**EXERCISE**
For the listing below, give the number of lines that include "ntile" and add nothing to it.

**RAW DATA**
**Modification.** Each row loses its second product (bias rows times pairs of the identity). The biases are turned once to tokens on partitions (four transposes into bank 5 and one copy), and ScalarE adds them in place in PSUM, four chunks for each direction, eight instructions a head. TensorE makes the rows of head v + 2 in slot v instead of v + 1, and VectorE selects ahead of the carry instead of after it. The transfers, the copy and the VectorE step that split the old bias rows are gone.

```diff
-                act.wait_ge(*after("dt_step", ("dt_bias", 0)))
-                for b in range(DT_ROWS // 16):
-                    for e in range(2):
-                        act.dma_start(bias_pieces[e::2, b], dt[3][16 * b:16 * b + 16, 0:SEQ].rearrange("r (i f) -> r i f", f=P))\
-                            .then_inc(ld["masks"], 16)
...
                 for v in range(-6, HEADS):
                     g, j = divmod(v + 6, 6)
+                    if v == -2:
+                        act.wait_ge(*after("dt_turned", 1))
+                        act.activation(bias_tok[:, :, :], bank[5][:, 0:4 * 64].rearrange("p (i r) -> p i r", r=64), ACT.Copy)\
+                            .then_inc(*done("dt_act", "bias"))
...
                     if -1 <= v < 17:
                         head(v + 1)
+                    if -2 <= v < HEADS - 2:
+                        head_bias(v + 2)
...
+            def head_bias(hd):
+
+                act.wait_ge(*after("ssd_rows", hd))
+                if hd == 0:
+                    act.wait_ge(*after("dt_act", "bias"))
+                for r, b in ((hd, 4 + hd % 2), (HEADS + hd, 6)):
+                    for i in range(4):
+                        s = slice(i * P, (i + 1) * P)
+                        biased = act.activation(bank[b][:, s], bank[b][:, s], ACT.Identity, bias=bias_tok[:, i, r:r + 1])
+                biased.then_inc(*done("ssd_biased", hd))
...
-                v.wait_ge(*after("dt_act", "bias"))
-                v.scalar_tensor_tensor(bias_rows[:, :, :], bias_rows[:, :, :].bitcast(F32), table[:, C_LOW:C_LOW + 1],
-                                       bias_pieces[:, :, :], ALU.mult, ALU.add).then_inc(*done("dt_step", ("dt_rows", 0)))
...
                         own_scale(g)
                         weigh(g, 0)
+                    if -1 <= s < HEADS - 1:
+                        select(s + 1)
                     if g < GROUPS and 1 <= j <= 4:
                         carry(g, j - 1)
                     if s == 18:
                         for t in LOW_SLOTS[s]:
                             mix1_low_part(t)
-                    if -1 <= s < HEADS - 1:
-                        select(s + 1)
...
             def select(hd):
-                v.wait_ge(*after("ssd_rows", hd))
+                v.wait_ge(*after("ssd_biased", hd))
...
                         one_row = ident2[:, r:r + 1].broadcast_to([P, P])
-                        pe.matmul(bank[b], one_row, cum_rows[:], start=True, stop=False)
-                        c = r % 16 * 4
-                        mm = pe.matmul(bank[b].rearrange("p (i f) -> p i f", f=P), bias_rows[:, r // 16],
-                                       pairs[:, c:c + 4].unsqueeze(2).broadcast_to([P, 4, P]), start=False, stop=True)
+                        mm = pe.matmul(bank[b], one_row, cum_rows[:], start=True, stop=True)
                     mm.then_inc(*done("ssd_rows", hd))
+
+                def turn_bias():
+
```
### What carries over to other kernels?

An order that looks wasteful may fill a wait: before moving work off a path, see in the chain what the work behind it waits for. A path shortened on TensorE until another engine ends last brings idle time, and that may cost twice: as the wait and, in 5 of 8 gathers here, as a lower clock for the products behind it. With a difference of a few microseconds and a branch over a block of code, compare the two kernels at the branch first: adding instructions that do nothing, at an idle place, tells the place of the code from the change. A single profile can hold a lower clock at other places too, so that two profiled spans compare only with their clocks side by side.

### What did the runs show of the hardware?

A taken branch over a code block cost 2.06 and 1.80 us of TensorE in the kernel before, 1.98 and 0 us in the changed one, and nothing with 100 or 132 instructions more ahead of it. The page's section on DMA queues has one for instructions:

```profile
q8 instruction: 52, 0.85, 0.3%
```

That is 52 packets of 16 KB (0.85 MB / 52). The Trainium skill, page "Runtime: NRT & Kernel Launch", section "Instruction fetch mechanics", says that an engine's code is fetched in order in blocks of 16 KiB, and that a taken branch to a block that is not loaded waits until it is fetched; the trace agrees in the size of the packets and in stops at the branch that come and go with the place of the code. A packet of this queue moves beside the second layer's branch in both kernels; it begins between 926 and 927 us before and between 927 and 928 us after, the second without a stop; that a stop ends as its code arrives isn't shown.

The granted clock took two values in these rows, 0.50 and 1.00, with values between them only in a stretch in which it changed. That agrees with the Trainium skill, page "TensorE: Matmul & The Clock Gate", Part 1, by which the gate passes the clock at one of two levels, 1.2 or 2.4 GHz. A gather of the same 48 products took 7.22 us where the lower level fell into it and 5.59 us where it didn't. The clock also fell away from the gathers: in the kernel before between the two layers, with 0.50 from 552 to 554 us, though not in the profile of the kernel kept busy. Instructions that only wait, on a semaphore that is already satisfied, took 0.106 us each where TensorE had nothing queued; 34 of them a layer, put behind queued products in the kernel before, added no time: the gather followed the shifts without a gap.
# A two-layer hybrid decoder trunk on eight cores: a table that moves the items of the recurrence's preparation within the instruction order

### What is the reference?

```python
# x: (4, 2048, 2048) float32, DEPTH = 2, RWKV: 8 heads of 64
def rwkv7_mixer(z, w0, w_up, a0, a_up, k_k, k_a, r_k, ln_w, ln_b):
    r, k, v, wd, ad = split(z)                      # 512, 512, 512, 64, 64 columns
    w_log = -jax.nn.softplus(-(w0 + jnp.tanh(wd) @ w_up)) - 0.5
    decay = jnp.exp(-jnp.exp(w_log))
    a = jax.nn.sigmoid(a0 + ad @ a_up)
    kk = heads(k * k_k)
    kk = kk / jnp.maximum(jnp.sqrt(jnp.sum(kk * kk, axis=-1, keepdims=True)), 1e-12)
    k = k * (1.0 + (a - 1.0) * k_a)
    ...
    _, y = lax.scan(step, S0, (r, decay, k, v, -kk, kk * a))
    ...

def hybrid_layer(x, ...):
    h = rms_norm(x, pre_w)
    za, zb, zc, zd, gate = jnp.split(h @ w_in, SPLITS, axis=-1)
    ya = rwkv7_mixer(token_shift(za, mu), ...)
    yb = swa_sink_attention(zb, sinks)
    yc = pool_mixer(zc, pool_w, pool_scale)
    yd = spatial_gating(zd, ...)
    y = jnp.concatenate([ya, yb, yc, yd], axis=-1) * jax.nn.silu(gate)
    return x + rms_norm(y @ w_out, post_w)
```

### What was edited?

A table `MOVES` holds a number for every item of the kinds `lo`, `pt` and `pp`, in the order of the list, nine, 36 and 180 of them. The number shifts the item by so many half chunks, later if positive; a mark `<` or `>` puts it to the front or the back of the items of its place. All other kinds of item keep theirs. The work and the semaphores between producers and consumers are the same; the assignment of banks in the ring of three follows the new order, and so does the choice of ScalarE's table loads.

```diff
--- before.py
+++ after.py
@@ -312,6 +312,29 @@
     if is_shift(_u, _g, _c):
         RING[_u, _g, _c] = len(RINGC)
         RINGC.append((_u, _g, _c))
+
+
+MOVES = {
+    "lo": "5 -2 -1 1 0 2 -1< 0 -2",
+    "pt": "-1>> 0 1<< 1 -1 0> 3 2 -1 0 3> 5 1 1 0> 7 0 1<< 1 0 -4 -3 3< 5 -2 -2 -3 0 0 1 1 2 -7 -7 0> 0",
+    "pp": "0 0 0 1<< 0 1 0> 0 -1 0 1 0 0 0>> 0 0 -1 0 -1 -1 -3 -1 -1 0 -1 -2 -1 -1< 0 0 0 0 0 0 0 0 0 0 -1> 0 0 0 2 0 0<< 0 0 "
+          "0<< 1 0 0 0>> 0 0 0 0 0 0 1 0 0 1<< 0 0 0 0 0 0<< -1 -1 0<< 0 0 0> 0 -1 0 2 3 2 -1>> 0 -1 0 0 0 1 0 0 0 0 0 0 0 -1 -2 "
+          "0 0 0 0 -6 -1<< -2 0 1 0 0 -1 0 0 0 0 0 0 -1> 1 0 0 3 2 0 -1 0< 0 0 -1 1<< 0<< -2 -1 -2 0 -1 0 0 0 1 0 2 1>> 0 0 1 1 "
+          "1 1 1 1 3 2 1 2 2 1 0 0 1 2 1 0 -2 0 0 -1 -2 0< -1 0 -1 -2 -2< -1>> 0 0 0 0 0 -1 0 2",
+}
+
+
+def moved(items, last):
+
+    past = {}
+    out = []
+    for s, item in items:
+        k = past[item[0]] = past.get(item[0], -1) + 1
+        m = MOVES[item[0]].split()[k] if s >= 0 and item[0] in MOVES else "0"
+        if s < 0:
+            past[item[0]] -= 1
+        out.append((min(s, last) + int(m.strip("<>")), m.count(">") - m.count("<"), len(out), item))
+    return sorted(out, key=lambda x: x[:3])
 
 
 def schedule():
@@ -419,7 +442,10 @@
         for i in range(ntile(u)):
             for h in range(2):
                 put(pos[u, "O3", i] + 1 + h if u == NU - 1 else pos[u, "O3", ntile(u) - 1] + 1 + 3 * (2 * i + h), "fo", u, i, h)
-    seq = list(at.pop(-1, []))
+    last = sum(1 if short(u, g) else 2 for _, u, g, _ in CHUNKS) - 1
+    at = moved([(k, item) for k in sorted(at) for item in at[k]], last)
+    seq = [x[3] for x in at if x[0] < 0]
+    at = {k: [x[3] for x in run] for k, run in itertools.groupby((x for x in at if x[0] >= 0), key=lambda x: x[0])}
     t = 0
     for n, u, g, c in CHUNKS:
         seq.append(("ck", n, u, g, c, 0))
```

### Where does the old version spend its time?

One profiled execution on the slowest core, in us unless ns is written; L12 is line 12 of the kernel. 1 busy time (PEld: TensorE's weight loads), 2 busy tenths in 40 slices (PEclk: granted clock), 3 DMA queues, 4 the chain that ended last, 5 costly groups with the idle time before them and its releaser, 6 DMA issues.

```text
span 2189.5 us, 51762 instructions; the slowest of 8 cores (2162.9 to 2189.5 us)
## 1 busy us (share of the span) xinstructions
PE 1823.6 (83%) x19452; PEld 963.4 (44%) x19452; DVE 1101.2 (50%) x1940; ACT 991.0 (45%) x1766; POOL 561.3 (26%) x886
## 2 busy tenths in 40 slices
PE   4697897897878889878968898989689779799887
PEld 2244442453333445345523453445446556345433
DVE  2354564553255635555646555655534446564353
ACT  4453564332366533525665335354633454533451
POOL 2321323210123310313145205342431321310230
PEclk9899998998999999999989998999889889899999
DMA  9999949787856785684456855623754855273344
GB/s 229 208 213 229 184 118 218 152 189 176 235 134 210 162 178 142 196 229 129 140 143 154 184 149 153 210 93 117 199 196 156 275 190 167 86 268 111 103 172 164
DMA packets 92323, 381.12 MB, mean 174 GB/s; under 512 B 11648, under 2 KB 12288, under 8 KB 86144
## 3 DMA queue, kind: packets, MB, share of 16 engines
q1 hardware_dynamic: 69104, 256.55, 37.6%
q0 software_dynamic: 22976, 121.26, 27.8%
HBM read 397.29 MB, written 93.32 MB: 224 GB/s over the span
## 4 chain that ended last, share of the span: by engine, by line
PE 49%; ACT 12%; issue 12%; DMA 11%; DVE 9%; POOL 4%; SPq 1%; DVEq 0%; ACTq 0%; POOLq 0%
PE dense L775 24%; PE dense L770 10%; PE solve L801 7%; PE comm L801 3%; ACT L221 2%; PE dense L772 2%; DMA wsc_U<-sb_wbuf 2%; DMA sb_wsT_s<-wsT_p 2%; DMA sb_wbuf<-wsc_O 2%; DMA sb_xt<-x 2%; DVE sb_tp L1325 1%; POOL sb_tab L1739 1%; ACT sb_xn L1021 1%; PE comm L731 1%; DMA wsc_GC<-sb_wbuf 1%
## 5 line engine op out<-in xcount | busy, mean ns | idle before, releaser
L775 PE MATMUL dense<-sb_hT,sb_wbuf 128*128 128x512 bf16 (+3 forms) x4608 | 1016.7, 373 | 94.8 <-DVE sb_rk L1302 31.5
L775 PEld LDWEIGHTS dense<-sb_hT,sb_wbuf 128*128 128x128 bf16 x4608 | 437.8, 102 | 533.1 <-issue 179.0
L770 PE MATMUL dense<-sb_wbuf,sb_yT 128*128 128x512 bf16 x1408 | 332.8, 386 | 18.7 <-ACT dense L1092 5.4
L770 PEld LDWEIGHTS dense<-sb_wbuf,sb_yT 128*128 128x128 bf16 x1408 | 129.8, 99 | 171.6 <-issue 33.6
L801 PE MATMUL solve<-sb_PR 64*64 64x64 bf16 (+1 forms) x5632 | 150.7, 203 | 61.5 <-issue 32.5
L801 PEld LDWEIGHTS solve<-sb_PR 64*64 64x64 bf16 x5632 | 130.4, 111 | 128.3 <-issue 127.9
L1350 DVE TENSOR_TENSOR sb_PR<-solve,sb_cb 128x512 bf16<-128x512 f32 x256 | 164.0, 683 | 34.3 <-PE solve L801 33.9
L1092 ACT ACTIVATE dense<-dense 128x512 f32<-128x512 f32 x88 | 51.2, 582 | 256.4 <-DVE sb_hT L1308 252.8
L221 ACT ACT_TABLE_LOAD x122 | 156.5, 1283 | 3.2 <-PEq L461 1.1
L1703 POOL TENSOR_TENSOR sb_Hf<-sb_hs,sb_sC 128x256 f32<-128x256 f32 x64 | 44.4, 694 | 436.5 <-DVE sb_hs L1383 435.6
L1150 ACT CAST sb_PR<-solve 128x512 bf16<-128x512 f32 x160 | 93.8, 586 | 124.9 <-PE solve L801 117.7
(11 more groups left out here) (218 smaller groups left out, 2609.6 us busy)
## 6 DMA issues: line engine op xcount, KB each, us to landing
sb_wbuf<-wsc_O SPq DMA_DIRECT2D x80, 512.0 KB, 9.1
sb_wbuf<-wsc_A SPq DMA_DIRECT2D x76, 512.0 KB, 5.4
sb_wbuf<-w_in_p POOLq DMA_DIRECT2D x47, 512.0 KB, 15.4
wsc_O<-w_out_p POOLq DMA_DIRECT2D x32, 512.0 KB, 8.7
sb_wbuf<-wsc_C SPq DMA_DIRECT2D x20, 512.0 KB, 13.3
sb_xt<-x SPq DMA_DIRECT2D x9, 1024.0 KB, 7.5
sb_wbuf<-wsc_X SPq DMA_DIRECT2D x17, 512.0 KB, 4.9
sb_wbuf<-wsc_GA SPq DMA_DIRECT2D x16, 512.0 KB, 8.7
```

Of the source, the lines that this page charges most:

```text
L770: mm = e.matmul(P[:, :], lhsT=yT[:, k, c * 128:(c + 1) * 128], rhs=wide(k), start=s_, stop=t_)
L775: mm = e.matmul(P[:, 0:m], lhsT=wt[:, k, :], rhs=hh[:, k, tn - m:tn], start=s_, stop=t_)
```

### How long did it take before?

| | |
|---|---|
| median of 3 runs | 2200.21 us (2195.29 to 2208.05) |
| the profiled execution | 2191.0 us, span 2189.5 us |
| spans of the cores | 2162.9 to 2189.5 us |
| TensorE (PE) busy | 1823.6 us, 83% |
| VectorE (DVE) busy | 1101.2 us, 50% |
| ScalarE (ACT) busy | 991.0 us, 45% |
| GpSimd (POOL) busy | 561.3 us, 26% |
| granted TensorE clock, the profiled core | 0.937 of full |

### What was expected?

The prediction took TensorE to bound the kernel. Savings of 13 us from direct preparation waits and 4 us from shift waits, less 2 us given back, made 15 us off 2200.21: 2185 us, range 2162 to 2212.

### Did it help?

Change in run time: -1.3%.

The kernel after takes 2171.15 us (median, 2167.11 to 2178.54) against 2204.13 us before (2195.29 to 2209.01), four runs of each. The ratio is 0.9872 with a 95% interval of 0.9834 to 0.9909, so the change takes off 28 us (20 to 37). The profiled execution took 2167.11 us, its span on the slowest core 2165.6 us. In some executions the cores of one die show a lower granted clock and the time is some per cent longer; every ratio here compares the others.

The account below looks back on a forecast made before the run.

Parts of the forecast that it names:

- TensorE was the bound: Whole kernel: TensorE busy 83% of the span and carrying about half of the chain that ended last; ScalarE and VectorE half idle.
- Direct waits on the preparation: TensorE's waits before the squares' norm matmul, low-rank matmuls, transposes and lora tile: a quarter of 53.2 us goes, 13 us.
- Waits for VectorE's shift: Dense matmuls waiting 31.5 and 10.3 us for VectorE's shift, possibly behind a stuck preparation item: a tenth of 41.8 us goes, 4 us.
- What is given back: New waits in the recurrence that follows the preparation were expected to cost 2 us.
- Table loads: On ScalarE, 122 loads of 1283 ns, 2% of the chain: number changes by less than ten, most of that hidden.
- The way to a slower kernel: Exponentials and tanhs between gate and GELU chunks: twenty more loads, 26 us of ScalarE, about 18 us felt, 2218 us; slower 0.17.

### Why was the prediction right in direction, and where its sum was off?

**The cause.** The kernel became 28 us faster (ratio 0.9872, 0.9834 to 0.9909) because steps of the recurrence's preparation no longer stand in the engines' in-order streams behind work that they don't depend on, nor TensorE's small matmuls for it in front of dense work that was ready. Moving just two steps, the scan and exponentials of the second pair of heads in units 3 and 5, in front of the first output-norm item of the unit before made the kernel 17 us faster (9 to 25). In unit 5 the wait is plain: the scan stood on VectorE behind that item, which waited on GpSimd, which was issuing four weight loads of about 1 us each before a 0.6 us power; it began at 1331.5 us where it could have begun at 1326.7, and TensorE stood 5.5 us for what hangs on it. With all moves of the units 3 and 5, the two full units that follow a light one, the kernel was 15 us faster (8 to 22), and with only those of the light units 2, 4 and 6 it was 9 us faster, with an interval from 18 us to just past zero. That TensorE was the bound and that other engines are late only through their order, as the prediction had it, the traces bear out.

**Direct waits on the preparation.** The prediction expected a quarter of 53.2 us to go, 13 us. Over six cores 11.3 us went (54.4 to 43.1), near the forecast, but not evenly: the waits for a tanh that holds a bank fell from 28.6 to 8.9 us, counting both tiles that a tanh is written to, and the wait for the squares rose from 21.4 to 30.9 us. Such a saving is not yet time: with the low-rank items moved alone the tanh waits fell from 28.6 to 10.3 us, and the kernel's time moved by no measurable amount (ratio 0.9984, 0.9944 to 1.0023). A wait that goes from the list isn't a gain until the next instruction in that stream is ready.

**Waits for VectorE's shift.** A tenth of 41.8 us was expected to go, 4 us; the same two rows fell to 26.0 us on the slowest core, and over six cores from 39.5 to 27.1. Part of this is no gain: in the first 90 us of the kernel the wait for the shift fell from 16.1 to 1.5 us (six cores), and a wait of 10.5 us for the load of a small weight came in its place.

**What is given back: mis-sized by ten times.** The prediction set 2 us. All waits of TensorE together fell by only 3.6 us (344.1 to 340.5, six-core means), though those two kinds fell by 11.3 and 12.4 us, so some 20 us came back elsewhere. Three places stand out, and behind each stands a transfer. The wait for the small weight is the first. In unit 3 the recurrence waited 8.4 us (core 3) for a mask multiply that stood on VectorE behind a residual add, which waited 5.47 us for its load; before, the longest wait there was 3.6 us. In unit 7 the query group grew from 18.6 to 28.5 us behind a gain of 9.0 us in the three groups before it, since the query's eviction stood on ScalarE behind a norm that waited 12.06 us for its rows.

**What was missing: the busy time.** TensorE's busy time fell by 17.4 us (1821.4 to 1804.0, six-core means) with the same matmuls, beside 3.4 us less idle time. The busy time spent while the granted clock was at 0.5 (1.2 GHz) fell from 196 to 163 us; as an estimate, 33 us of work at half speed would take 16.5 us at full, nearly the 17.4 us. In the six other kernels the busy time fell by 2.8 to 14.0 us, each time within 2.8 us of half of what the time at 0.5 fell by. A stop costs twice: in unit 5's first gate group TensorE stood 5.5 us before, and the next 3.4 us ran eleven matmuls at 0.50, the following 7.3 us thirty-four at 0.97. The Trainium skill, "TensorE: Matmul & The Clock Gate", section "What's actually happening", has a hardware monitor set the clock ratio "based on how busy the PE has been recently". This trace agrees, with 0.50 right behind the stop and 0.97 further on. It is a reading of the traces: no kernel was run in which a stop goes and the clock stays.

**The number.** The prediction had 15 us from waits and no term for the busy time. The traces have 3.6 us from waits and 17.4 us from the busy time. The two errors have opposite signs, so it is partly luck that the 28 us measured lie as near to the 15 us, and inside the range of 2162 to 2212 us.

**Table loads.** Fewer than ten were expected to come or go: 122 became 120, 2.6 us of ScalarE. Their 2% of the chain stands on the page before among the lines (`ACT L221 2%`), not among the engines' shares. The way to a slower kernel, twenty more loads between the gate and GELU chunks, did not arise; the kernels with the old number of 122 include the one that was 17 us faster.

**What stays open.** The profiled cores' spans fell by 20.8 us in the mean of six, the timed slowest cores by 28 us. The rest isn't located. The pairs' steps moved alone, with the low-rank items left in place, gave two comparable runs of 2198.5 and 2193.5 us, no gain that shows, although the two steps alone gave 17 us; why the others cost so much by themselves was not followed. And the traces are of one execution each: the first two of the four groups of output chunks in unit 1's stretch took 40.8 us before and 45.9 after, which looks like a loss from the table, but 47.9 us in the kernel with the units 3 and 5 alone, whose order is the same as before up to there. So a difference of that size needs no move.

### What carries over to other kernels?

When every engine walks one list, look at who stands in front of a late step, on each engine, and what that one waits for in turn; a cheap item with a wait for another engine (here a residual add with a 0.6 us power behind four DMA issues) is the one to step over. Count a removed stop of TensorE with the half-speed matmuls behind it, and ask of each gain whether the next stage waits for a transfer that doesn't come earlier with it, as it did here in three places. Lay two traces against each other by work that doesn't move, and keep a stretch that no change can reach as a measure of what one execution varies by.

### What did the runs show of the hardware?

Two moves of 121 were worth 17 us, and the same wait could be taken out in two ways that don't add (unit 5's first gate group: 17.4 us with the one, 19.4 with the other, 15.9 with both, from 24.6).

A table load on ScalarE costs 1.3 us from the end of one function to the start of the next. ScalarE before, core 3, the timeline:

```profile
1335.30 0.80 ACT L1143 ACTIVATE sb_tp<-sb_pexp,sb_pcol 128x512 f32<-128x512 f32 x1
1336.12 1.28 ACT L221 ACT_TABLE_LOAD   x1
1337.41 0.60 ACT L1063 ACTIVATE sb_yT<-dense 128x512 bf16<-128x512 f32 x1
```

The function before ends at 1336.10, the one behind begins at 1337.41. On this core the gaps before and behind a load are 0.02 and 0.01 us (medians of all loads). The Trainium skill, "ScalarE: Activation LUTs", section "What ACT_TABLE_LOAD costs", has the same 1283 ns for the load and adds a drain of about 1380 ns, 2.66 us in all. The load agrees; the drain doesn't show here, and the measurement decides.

**FINISHED EXERCISE**
2